The stretch from the line with "fills four banks;" through the line with "covers two blocks;" in the records below: write it out exactly, and nothing else.

Data excerpts:
>>>

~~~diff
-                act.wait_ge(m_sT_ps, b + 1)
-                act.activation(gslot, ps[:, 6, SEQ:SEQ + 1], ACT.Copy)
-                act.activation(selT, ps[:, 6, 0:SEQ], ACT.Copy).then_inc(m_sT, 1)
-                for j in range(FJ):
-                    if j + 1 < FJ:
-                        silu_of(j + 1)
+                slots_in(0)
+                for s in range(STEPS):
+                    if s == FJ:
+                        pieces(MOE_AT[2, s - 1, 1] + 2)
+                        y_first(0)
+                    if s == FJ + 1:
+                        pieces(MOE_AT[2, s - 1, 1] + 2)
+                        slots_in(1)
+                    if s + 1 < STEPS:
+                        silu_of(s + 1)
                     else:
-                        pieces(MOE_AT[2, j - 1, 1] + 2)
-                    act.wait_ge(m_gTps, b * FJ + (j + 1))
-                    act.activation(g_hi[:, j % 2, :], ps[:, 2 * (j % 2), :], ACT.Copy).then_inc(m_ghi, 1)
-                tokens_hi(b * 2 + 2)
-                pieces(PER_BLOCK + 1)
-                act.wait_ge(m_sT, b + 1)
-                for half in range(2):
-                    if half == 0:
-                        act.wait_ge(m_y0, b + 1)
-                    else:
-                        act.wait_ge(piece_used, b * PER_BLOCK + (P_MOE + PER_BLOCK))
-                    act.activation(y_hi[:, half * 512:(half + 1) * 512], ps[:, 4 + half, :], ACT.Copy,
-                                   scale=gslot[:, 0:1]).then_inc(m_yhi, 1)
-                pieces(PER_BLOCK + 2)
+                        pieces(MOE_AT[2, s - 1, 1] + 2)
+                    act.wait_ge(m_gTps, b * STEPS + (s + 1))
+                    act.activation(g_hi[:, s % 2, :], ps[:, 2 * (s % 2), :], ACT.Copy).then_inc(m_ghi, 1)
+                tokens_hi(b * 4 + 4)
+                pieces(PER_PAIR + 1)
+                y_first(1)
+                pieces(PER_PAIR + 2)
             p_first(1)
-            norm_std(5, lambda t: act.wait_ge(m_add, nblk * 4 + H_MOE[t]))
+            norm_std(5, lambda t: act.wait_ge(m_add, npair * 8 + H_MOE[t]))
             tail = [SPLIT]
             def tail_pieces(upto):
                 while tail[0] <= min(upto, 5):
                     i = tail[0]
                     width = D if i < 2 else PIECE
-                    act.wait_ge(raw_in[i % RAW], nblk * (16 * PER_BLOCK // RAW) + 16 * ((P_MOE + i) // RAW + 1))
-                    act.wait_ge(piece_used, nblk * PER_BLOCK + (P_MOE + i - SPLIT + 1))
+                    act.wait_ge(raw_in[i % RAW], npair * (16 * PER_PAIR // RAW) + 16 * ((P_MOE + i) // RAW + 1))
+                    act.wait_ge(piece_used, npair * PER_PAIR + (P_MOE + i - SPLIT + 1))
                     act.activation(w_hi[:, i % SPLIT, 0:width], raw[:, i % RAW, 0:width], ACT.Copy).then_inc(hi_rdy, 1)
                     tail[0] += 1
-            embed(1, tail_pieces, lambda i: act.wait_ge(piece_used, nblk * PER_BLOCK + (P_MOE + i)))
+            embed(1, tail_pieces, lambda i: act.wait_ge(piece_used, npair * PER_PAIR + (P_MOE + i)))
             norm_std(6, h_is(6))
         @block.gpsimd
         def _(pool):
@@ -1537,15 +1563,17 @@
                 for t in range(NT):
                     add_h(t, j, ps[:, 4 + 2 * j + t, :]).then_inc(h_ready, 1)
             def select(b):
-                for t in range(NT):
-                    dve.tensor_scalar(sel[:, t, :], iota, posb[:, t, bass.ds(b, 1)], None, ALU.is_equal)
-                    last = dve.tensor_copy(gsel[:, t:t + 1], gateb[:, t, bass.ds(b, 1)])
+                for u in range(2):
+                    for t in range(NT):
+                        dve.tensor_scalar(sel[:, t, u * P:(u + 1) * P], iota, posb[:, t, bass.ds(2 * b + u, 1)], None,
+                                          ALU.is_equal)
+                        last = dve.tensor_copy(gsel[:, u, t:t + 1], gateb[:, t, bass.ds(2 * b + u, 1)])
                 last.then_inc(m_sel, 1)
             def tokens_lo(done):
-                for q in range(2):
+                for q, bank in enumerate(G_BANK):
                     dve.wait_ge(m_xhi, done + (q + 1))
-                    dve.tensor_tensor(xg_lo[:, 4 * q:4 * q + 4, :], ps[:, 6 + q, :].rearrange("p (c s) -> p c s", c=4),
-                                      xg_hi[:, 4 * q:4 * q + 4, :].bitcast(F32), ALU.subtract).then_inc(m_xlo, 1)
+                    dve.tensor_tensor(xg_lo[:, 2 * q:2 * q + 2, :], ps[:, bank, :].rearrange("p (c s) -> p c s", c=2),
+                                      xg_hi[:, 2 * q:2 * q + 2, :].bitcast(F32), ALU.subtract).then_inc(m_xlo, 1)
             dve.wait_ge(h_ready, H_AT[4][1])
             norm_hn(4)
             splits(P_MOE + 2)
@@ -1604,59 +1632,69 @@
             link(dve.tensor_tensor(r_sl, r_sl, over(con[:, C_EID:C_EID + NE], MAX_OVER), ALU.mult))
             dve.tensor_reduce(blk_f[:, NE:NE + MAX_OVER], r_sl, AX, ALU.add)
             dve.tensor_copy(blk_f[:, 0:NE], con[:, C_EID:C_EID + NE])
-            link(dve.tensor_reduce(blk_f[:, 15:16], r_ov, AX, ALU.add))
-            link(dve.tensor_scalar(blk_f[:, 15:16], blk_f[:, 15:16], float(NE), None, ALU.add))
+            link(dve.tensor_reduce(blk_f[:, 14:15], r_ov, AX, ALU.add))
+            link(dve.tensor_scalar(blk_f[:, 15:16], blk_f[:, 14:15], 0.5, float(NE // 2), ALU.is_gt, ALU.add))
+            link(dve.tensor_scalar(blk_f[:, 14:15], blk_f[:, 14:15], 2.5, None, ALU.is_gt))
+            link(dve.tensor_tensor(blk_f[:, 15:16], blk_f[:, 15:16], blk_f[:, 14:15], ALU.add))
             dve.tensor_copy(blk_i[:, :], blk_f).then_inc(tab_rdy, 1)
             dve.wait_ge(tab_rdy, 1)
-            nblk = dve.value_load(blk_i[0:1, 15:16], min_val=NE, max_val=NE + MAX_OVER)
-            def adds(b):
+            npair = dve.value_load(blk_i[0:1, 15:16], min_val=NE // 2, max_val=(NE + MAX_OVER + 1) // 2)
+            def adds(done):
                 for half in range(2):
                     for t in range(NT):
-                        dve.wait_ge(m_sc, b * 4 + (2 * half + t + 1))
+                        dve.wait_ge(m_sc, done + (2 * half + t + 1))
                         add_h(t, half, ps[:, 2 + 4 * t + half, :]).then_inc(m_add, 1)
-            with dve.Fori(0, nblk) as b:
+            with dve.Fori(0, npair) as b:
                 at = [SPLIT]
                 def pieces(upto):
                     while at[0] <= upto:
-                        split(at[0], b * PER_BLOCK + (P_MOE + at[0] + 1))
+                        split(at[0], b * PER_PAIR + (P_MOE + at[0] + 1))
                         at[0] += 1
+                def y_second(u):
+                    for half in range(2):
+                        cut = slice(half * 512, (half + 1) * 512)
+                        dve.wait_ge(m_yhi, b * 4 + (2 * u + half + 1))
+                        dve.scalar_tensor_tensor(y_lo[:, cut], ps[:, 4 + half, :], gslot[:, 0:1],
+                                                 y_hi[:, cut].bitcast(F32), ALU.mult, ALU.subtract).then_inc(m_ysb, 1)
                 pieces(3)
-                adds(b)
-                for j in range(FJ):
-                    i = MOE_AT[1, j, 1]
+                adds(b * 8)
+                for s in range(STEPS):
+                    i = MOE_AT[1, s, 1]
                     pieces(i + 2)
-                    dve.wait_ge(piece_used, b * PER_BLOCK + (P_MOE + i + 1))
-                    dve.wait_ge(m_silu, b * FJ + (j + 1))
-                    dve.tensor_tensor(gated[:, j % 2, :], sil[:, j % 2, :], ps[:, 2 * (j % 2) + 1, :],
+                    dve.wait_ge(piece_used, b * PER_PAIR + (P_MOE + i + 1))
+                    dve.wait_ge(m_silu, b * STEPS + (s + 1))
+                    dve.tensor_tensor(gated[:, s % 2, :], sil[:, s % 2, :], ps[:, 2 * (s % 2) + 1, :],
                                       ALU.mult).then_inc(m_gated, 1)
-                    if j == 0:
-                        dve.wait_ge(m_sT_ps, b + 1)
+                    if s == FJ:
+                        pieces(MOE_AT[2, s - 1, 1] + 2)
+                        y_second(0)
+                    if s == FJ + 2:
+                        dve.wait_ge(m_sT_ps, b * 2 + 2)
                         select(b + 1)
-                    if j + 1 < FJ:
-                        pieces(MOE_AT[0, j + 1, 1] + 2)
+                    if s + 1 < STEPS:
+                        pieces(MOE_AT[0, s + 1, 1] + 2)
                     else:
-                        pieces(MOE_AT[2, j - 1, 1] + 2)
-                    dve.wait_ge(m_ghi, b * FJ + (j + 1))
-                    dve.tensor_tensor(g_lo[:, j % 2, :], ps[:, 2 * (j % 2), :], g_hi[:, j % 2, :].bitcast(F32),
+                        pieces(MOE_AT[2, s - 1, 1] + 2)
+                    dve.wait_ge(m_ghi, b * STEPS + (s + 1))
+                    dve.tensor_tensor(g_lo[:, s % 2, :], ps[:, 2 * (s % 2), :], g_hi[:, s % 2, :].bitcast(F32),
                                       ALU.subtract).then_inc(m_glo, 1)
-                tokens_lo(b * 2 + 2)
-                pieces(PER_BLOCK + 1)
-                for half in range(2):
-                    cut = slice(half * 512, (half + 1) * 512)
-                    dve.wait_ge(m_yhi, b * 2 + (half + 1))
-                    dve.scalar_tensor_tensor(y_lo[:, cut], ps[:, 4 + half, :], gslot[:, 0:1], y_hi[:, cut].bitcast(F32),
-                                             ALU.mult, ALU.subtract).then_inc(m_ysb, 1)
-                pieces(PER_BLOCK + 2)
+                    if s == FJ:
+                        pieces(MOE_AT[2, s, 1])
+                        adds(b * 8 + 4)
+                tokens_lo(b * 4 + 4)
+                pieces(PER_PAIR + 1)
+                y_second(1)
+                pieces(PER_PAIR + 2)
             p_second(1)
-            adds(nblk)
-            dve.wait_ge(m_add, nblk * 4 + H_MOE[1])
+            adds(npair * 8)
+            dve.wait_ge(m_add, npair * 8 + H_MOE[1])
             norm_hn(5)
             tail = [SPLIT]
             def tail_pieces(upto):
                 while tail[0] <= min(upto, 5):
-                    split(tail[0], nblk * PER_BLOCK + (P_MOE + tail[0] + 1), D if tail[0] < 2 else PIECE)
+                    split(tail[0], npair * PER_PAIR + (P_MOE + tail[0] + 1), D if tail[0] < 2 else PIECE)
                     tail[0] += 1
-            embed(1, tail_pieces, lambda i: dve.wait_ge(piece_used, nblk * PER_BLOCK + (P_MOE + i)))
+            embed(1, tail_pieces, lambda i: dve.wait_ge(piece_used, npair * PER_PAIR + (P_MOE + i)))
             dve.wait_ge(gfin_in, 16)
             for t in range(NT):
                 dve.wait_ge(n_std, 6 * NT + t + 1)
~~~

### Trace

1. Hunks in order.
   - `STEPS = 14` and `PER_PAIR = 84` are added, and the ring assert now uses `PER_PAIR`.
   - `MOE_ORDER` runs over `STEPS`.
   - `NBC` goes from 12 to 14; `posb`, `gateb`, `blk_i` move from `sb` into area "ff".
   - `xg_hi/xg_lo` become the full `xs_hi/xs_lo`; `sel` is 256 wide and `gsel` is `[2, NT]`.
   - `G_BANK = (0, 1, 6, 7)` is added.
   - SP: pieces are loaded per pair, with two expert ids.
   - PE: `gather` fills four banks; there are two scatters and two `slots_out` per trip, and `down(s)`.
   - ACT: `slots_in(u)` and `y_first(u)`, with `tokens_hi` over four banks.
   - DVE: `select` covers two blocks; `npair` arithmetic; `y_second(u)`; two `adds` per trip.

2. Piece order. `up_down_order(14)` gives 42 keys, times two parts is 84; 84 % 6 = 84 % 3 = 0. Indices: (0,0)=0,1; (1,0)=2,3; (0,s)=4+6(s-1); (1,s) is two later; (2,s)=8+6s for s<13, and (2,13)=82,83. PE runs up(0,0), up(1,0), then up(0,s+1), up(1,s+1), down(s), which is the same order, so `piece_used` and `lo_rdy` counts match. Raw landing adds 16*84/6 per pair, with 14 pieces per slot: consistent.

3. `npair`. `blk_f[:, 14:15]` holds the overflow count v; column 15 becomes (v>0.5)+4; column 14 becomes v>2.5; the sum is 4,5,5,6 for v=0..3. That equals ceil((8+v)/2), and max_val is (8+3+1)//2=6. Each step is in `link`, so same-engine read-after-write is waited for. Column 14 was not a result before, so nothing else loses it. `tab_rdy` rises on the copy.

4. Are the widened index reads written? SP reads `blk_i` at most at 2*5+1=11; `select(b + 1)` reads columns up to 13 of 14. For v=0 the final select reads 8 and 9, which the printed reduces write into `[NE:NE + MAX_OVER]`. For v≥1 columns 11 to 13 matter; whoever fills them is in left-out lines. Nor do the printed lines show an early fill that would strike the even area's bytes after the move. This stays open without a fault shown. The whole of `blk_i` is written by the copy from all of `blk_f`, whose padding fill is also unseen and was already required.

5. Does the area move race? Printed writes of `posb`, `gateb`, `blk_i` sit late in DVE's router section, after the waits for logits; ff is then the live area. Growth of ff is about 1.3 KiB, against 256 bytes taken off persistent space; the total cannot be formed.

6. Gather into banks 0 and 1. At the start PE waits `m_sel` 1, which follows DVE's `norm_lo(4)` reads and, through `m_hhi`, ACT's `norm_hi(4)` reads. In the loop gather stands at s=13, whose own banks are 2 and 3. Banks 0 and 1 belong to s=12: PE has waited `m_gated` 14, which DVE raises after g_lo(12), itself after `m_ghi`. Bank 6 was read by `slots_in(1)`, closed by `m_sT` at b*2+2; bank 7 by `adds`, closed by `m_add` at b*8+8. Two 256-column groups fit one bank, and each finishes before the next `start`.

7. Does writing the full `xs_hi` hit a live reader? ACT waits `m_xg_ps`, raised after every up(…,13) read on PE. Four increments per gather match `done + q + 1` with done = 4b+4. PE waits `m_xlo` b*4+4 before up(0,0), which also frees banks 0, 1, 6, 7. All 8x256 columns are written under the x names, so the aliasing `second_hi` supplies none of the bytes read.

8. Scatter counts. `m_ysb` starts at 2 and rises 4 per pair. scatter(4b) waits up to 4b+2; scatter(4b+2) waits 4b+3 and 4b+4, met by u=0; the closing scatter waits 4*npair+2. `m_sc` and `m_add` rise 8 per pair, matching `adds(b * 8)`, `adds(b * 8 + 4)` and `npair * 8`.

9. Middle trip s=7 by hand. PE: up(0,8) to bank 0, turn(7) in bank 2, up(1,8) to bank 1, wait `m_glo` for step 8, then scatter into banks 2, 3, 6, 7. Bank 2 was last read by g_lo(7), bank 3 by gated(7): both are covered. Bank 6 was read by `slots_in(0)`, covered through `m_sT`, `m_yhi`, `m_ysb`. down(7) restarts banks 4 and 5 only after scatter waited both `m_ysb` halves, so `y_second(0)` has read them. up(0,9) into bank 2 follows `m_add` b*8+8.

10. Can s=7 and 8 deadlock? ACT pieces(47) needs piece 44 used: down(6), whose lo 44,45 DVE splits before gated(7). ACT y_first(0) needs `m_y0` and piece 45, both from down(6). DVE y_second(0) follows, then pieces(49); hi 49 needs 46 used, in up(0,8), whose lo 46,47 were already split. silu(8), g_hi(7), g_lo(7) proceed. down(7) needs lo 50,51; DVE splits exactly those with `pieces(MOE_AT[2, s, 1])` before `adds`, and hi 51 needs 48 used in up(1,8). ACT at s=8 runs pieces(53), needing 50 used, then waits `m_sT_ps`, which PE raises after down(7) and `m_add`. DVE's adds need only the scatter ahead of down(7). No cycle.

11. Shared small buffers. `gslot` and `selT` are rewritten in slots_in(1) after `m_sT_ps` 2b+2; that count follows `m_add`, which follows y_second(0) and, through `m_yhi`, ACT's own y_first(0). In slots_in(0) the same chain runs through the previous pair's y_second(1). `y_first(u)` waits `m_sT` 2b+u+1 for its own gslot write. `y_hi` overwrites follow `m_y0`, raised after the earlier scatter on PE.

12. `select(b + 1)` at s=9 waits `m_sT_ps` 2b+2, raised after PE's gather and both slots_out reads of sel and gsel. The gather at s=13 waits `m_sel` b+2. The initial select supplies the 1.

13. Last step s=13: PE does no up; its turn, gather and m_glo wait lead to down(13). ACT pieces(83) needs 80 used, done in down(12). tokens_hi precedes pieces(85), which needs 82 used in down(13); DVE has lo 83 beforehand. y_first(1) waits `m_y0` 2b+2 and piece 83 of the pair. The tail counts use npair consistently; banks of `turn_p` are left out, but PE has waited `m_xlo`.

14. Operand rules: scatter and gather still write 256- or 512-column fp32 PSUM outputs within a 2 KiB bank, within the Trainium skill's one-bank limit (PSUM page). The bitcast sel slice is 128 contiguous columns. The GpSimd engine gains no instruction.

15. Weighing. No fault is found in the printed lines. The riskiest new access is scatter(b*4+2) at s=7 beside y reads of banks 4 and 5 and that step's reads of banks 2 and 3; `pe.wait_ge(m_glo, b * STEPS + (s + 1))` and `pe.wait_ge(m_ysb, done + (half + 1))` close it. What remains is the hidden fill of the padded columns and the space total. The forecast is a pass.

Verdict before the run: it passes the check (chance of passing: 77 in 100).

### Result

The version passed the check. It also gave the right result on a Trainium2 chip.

<<<

**Written response**
   - PE: `gather` fills four banks; there are two scatters and two `slots_out` per trip, and `down(s)`.
   - ACT: `slots_in(u)` and `y_first(u)`, with `tokens_hi` over four banks.
   - DVE: `select` covers two blocks; `npair` arithmetic; `y_second(u)`; two `adds` per trip.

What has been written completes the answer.